(DATA PROVIDED Opens)
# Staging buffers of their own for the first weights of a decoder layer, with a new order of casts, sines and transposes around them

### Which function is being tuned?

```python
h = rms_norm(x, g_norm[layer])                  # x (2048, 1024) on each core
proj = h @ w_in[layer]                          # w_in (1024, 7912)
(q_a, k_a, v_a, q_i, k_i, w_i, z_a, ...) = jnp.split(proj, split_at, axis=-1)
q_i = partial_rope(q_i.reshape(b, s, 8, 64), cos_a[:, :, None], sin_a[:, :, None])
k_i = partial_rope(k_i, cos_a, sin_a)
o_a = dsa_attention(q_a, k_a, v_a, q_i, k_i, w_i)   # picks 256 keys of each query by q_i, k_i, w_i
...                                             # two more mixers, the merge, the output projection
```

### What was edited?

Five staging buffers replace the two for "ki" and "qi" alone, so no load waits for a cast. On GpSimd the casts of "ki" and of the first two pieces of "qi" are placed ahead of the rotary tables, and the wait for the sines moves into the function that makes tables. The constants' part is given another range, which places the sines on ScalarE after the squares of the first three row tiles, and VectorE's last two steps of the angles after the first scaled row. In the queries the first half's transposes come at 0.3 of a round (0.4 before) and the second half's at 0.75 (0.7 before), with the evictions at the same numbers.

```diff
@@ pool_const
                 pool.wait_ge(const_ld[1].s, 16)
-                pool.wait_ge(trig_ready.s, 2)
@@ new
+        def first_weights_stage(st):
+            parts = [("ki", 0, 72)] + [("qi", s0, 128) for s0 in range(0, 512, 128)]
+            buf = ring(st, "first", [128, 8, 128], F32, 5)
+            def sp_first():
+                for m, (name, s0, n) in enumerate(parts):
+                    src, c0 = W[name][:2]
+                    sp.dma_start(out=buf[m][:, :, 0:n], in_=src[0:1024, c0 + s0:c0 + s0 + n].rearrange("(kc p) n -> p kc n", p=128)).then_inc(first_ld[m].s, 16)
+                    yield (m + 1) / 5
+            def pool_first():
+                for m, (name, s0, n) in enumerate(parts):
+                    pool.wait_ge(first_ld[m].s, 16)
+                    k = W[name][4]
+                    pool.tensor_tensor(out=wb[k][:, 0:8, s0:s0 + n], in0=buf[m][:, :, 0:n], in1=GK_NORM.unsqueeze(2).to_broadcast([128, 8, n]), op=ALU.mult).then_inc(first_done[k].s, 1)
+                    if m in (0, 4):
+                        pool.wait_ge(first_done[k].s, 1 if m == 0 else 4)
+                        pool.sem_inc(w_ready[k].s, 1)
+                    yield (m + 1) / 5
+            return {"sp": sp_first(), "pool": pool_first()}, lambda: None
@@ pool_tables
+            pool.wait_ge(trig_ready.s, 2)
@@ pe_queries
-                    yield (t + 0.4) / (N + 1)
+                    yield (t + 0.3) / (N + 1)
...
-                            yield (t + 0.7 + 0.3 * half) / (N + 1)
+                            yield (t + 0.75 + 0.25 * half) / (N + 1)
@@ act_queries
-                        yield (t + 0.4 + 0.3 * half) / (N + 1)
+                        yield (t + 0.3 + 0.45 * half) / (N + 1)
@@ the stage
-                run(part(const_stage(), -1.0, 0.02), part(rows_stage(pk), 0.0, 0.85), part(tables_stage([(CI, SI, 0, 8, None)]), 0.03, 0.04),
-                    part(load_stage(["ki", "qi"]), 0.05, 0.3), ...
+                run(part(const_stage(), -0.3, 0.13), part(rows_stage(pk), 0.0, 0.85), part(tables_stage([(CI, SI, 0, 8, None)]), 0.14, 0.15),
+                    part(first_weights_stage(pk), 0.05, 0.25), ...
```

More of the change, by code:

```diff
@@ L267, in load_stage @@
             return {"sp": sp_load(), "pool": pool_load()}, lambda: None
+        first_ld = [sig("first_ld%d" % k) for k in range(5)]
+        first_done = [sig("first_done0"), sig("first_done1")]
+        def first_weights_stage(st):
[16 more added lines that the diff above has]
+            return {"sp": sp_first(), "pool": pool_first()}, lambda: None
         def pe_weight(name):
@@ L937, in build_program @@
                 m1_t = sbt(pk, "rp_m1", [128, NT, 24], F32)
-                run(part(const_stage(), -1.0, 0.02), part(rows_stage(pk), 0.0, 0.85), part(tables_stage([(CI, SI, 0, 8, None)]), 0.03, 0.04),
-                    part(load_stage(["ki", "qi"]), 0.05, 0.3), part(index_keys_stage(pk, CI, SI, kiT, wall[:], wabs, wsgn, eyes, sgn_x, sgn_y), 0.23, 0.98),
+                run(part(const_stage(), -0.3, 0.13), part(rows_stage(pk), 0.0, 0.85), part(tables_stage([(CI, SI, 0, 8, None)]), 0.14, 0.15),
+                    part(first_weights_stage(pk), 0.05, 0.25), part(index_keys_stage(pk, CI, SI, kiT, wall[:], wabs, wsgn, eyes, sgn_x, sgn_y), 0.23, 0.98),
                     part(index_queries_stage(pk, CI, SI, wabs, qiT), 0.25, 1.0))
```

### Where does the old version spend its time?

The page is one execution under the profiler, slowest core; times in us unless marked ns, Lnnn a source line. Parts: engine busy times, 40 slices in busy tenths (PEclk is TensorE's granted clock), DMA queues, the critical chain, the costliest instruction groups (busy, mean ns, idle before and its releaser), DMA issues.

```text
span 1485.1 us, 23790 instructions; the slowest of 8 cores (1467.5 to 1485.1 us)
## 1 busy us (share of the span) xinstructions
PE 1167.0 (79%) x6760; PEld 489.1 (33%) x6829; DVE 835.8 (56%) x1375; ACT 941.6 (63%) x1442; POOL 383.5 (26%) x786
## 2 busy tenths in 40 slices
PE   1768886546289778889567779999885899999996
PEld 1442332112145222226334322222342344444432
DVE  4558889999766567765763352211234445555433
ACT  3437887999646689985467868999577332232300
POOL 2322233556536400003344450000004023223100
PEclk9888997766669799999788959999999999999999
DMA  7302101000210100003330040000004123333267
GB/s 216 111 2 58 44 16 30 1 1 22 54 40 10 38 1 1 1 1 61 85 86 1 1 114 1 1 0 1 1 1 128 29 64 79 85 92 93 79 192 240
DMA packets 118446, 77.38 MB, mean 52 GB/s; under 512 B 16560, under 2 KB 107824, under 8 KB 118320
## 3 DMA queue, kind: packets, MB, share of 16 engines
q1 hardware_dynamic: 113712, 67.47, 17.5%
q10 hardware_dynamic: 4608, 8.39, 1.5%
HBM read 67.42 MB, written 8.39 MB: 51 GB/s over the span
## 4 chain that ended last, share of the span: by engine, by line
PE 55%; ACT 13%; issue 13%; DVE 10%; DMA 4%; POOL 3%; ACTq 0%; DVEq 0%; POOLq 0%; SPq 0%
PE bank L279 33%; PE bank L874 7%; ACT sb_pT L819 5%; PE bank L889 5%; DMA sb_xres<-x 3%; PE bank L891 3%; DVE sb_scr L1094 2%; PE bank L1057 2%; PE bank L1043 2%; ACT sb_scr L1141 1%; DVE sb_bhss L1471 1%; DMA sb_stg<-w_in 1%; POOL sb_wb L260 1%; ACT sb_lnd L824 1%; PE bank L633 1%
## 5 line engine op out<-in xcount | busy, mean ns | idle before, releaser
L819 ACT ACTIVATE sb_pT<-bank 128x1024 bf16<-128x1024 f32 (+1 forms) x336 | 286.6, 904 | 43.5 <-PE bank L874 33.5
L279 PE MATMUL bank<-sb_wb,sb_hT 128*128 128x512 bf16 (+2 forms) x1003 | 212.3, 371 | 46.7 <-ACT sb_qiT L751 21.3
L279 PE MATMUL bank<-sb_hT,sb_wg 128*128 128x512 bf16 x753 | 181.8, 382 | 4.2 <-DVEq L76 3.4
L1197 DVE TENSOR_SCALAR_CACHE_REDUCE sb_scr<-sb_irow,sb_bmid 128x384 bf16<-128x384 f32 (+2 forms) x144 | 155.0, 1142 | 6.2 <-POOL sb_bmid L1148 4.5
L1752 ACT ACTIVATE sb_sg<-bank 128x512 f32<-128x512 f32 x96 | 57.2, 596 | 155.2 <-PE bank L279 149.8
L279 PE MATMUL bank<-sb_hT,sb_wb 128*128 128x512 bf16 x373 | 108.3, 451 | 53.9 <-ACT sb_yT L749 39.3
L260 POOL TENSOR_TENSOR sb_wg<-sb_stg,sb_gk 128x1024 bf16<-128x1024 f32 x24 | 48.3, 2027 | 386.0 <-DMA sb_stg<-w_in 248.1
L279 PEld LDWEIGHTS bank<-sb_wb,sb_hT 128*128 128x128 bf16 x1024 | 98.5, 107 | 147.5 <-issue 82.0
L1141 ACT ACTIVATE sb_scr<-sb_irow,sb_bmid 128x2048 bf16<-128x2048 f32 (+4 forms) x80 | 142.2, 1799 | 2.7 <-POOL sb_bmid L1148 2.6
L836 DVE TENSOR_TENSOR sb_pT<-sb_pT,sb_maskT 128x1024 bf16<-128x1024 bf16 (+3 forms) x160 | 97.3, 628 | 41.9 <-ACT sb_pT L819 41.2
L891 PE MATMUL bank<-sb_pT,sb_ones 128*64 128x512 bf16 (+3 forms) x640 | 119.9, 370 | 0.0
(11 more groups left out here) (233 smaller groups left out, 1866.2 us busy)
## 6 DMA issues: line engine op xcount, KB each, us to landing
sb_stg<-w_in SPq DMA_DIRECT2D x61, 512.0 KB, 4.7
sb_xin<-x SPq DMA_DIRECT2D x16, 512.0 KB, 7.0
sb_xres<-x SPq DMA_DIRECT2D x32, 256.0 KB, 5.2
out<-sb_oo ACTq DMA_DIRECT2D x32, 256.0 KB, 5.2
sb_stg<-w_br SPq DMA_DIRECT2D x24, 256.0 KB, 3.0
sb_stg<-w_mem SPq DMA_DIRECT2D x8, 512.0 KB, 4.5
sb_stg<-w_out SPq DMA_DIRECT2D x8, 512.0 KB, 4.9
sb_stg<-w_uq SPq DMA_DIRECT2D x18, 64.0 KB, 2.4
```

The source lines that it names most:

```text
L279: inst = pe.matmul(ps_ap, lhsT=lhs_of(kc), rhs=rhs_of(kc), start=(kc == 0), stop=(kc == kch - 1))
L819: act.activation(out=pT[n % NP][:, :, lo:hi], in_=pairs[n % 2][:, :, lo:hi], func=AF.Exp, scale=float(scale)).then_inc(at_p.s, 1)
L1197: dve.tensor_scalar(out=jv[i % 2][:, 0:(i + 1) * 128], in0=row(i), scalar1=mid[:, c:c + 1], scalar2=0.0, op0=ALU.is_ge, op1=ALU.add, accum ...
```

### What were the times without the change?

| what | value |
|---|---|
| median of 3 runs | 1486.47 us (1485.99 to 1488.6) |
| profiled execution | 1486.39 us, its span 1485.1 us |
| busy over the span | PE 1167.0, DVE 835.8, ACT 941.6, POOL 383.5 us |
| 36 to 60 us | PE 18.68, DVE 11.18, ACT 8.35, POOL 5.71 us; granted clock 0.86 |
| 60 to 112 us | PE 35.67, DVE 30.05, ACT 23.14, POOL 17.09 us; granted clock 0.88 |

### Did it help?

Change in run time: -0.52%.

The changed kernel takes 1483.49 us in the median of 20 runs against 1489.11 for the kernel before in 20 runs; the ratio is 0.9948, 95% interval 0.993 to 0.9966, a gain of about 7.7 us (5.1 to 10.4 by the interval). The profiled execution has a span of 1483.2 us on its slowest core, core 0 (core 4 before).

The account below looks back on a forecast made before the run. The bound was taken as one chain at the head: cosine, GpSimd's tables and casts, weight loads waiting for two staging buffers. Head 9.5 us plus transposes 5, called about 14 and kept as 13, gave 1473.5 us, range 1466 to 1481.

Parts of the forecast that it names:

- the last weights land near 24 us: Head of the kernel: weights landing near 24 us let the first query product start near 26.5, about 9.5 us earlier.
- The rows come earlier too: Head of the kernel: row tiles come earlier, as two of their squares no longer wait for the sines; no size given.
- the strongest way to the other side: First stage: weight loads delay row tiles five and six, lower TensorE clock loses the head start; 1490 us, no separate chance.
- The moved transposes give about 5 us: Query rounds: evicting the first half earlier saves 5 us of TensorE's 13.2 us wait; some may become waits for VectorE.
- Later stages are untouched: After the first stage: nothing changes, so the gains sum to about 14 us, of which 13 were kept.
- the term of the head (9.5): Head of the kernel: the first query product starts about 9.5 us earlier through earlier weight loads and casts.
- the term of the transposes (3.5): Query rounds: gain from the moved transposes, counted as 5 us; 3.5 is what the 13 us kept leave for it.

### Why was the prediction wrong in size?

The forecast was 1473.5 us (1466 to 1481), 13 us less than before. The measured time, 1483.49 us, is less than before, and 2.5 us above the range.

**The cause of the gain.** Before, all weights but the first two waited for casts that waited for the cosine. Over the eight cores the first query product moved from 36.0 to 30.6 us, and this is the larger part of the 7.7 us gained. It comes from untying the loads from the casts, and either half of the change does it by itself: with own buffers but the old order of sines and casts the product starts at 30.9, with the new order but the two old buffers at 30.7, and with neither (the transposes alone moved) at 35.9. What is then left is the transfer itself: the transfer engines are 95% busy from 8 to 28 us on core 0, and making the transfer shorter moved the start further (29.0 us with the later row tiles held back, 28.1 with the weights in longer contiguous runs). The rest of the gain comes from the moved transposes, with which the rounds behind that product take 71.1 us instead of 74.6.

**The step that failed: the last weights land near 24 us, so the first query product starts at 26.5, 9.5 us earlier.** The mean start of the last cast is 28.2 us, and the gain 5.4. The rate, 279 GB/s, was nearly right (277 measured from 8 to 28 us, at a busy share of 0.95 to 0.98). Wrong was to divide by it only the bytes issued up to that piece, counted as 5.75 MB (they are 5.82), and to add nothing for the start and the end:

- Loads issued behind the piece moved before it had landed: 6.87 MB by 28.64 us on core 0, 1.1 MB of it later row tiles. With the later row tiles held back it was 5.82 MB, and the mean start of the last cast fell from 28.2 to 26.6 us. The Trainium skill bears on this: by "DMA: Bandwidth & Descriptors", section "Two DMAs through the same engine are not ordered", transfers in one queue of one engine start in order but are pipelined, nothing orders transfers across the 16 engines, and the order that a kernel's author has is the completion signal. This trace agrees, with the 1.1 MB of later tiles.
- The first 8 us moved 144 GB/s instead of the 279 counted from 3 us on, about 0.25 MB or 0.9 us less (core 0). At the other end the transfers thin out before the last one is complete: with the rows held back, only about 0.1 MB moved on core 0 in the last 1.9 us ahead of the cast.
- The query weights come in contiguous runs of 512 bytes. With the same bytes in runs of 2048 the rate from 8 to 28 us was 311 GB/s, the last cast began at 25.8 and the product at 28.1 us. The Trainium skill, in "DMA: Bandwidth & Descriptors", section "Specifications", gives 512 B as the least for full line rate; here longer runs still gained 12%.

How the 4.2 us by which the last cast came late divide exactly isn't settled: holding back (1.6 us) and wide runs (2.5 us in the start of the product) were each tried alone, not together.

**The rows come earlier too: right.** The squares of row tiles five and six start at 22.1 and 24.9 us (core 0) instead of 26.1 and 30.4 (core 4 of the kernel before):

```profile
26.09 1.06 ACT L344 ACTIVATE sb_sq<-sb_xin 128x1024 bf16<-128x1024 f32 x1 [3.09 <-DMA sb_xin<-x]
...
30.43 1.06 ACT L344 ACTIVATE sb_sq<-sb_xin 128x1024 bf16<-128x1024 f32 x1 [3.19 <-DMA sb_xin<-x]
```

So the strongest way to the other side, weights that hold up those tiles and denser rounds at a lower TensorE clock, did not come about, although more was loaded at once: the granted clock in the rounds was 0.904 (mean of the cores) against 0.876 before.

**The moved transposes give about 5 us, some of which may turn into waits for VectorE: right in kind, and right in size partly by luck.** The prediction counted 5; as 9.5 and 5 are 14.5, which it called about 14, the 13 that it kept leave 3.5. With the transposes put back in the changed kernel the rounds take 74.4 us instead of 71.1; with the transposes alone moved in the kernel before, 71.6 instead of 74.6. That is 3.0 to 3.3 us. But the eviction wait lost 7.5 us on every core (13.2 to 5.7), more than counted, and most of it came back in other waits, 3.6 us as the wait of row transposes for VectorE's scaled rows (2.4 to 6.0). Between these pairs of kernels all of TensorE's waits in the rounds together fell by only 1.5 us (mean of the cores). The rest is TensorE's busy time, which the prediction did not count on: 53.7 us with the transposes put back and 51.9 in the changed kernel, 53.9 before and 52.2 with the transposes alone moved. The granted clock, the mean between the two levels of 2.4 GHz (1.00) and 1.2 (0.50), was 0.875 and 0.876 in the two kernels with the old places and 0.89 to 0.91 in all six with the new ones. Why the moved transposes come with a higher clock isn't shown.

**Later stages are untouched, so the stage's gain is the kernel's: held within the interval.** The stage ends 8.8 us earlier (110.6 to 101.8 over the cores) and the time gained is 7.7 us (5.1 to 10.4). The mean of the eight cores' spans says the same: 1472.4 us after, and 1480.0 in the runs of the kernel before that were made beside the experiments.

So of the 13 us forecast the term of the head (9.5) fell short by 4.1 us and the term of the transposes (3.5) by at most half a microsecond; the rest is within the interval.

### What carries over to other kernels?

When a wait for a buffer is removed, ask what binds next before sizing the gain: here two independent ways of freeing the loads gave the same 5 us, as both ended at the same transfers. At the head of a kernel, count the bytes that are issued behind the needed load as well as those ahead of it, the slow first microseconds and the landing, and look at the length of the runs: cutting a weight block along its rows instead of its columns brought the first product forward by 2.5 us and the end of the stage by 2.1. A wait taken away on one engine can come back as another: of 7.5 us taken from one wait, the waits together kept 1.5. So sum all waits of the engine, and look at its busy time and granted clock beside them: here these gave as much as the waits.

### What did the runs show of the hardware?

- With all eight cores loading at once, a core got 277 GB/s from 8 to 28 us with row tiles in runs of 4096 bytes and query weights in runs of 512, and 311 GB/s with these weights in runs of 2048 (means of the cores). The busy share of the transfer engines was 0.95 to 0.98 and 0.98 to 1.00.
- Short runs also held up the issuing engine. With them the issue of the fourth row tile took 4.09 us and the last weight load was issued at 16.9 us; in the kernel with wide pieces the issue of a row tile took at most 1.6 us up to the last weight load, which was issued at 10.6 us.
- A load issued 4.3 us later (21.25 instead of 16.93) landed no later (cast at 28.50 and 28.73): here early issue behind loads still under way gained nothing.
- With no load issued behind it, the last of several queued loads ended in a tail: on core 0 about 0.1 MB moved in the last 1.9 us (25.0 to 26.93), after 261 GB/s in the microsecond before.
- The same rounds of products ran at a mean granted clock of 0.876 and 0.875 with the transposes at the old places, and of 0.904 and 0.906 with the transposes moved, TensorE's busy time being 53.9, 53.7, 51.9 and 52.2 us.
(DATA PROVIDED Closes)
__EXERCISE AIM__. From the entries above, show each line that includes the string "wall".

__RESULT OF THIS TASK__.
-                    part(load_stage(["ki", "qi"]), 0.05, 0.3), part(index_keys_stage(pk, CI, SI, kiT, wall[:], wabs, wsgn, eyes, sgn_x, sgn_y), 0.23, 0.98),
+                    part(first_weights_stage(pk), 0.05, 0.25), part(index_keys_stage(pk, CI, SI, kiT, wall[:], wabs, wsgn, eyes, sgn_x, sgn_y), 0.23, 0.98),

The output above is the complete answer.